### EXERCISE INPUTS ###
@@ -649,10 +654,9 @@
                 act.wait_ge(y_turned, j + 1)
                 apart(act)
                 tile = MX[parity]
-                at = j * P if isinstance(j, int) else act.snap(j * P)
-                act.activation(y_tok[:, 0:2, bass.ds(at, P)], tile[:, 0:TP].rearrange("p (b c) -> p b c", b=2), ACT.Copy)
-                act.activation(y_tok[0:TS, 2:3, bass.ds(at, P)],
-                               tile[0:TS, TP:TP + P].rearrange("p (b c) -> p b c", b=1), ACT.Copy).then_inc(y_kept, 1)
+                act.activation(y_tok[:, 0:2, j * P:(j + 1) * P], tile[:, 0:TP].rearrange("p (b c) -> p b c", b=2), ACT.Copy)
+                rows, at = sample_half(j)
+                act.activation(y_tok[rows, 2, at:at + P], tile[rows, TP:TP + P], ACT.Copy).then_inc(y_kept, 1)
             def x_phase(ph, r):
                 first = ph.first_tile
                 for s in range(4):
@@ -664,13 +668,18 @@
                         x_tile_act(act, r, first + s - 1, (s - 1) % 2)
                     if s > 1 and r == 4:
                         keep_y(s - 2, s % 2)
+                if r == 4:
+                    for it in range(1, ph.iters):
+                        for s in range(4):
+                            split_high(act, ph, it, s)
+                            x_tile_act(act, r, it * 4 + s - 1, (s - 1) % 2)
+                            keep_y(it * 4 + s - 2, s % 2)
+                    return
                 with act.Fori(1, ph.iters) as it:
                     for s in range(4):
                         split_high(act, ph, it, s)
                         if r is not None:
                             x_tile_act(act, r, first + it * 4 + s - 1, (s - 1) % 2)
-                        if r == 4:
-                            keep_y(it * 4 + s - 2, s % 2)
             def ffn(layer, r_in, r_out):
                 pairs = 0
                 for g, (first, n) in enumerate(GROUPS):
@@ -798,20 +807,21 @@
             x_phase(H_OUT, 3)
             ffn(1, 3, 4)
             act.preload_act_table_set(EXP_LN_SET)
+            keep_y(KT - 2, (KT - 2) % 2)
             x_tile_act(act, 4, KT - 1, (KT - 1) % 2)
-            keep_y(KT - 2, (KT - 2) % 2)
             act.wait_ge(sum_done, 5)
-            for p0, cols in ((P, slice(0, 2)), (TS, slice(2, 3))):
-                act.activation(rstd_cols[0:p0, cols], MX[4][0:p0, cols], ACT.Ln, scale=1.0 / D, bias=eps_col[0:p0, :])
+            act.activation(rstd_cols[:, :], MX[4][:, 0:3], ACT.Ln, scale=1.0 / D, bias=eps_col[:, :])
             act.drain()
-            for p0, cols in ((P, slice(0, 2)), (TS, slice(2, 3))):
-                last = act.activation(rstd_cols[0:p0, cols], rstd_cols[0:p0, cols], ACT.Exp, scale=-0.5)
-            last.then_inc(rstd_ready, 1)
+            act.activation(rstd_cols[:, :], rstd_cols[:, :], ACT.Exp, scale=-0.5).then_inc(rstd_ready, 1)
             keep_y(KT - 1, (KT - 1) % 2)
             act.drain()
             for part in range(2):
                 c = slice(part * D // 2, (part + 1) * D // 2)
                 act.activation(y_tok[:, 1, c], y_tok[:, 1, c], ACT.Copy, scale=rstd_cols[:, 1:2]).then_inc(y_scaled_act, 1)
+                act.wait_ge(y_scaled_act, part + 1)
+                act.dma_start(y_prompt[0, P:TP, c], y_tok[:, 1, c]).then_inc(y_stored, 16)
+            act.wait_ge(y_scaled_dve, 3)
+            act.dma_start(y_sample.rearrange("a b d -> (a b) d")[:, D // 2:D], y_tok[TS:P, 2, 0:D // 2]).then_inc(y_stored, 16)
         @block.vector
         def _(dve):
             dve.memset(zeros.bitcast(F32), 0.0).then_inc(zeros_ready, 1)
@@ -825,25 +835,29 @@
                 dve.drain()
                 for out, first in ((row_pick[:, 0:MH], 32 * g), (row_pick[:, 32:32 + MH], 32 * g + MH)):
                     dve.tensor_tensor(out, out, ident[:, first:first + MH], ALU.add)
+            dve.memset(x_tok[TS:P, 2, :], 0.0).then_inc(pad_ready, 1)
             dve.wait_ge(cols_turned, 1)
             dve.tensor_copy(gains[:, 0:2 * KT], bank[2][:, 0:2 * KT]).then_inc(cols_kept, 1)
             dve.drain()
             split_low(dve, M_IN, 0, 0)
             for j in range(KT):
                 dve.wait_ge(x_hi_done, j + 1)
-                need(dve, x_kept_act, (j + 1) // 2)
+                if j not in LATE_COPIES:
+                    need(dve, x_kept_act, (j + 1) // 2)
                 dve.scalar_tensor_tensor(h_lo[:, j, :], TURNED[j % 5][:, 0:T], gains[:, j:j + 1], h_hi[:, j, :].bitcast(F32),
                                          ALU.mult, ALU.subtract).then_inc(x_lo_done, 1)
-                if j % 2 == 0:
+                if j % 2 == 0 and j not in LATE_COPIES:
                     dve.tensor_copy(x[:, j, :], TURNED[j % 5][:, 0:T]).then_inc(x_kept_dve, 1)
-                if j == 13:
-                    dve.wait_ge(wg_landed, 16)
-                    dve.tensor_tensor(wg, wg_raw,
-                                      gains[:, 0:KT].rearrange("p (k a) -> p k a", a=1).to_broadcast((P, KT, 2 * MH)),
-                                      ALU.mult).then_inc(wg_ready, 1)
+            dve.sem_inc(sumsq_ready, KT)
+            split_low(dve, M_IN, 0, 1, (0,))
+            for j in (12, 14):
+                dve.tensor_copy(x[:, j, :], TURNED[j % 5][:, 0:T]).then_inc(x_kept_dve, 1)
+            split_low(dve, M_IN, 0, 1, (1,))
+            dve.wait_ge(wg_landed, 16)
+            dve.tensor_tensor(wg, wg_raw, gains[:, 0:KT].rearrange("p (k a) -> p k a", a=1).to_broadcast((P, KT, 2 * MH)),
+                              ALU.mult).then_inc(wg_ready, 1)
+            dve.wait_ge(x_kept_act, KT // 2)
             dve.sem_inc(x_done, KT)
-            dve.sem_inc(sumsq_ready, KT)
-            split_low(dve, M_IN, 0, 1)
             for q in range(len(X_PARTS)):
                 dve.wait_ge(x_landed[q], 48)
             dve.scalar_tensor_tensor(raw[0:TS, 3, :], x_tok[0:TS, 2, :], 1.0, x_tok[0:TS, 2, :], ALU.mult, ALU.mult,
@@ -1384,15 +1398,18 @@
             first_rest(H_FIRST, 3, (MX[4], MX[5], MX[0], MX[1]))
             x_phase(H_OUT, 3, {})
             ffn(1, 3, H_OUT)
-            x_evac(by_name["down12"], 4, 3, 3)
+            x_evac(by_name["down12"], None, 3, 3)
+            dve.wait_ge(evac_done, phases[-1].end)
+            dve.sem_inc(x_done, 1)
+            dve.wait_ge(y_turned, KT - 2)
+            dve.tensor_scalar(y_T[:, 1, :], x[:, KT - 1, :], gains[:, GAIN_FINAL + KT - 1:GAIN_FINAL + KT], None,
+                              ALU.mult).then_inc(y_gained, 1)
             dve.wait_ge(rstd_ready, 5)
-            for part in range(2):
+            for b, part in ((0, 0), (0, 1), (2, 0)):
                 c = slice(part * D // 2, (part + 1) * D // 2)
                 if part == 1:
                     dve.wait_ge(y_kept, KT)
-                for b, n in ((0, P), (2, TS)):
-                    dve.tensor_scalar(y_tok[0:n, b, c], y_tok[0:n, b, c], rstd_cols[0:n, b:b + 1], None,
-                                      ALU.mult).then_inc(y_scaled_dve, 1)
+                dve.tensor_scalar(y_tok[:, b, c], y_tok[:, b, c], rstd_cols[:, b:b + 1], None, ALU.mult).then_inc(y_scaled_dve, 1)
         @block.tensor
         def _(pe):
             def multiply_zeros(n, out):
###
* TASK OBJECTIVE:
The output must consist solely of the lines from the first line of the records through the line containing "if r is not", reproduced exactly.

* RESULT OF THE EXERCISE:
@@ -649,10 +654,9 @@
                 act.wait_ge(y_turned, j + 1)
                 apart(act)
                 tile = MX[parity]
-                at = j * P if isinstance(j, int) else act.snap(j * P)
-                act.activation(y_tok[:, 0:2, bass.ds(at, P)], tile[:, 0:TP].rearrange("p (b c) -> p b c", b=2), ACT.Copy)
-                act.activation(y_tok[0:TS, 2:3, bass.ds(at, P)],
-                               tile[0:TS, TP:TP + P].rearrange("p (b c) -> p b c", b=1), ACT.Copy).then_inc(y_kept, 1)
+                act.activation(y_tok[:, 0:2, j * P:(j + 1) * P], tile[:, 0:TP].rearrange("p (b c) -> p b c", b=2), ACT.Copy)
+                rows, at = sample_half(j)
+                act.activation(y_tok[rows, 2, at:at + P], tile[rows, TP:TP + P], ACT.Copy).then_inc(y_kept, 1)
             def x_phase(ph, r):
                 first = ph.first_tile
                 for s in range(4):
@@ -664,13 +668,18 @@
                         x_tile_act(act, r, first + s - 1, (s - 1) % 2)
                     if s > 1 and r == 4:
                         keep_y(s - 2, s % 2)
+                if r == 4:
+                    for it in range(1, ph.iters):
+                        for s in range(4):
+                            split_high(act, ph, it, s)
+                            x_tile_act(act, r, it * 4 + s - 1, (s - 1) % 2)
+                            keep_y(it * 4 + s - 2, s % 2)
+                    return
                 with act.Fori(1, ph.iters) as it:
                     for s in range(4):
                         split_high(act, ph, it, s)
                         if r is not None:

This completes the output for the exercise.